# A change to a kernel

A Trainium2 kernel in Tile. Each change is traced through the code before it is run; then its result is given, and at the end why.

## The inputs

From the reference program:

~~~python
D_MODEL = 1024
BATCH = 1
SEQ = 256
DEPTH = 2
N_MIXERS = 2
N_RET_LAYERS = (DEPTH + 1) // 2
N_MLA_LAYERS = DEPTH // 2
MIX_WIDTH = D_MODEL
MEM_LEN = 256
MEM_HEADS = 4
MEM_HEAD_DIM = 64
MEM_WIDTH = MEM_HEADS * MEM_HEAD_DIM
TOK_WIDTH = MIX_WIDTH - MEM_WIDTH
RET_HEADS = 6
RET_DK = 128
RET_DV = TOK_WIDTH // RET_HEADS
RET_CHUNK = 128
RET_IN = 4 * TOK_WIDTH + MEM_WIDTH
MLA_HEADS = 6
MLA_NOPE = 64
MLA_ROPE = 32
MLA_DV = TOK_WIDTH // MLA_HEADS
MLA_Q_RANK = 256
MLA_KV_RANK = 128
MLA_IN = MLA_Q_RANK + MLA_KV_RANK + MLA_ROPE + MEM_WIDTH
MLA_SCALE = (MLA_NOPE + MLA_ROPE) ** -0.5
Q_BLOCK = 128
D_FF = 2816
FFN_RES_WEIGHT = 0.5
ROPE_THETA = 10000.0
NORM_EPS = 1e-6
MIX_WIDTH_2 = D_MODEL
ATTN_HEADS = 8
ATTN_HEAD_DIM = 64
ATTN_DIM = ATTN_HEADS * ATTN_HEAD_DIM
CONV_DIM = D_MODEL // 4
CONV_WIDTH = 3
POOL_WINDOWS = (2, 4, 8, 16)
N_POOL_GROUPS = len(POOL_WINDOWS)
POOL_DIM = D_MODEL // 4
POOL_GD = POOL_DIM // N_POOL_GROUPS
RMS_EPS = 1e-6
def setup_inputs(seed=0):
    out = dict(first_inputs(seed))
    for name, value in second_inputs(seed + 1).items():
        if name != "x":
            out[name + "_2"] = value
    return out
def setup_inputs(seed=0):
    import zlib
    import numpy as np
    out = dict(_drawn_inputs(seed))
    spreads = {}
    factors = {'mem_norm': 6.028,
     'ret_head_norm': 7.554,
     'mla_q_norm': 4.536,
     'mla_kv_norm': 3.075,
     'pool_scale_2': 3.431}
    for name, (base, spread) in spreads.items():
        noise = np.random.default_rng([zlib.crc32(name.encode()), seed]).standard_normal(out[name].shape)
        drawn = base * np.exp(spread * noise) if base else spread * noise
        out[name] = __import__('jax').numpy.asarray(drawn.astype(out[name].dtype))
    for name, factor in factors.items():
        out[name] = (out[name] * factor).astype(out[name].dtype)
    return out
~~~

• • •

* Work instruction *
All of the material, restated exactly, is the expected result.

* Finished exercise *
# A change to a kernel

A Trainium2 kernel in Tile. Each change is traced through the code before it is run; then its result is given, and at the end why.

## The inputs

From the reference program:

~~~python
D_MODEL = 1024
BATCH = 1
SEQ = 256
DEPTH = 2
N_MIXERS = 2
N_RET_LAYERS = (DEPTH + 1) // 2
N_MLA_LAYERS = DEPTH // 2
MIX_WIDTH = D_MODEL
MEM_LEN = 256
MEM_HEADS = 4
MEM_HEAD_DIM = 64
MEM_WIDTH = MEM_HEADS * MEM_HEAD_DIM
TOK_WIDTH = MIX_WIDTH - MEM_WIDTH
RET_HEADS = 6
RET_DK = 128
RET_DV = TOK_WIDTH // RET_HEADS
RET_CHUNK = 128
RET_IN = 4 * TOK_WIDTH + MEM_WIDTH
MLA_HEADS = 6
MLA_NOPE = 64
MLA_ROPE = 32
MLA_DV = TOK_WIDTH // MLA_HEADS
MLA_Q_RANK = 256
MLA_KV_RANK = 128
MLA_IN = MLA_Q_RANK + MLA_KV_RANK + MLA_ROPE + MEM_WIDTH
MLA_SCALE = (MLA_NOPE + MLA_ROPE) ** -0.5
Q_BLOCK = 128
D_FF = 2816
FFN_RES_WEIGHT = 0.5
ROPE_THETA = 10000.0
NORM_EPS = 1e-6
MIX_WIDTH_2 = D_MODEL
ATTN_HEADS = 8
ATTN_HEAD_DIM = 64
ATTN_DIM = ATTN_HEADS * ATTN_HEAD_DIM
CONV_DIM = D_MODEL // 4
CONV_WIDTH = 3
POOL_WINDOWS = (2, 4, 8, 16)
N_POOL_GROUPS = len(POOL_WINDOWS)
POOL_DIM = D_MODEL // 4
POOL_GD = POOL_DIM // N_POOL_GROUPS
RMS_EPS = 1e-6
def setup_inputs(seed=0):
    out = dict(first_inputs(seed))
    for name, value in second_inputs(seed + 1).items():
        if name != "x":
            out[name + "_2"] = value
    return out
def setup_inputs(seed=0):
    import zlib
    import numpy as np
    out = dict(_drawn_inputs(seed))
    spreads = {}
    factors = {'mem_norm': 6.028,
     'ret_head_norm': 7.554,
     'mla_q_norm': 4.536,
     'mla_kv_norm': 3.075,
     'pool_scale_2': 3.431}
    for name, (base, spread) in spreads.items():
        noise = np.random.default_rng([zlib.crc32(name.encode()), seed]).standard_normal(out[name].shape)
        drawn = base * np.exp(spread * noise) if base else spread * noise
        out[name] = __import__('jax').numpy.asarray(drawn.astype(out[name].dtype))
    for name, factor in factors.items():
        out[name] = (out[name] * factor).astype(out[name].dtype)
    return out
~~~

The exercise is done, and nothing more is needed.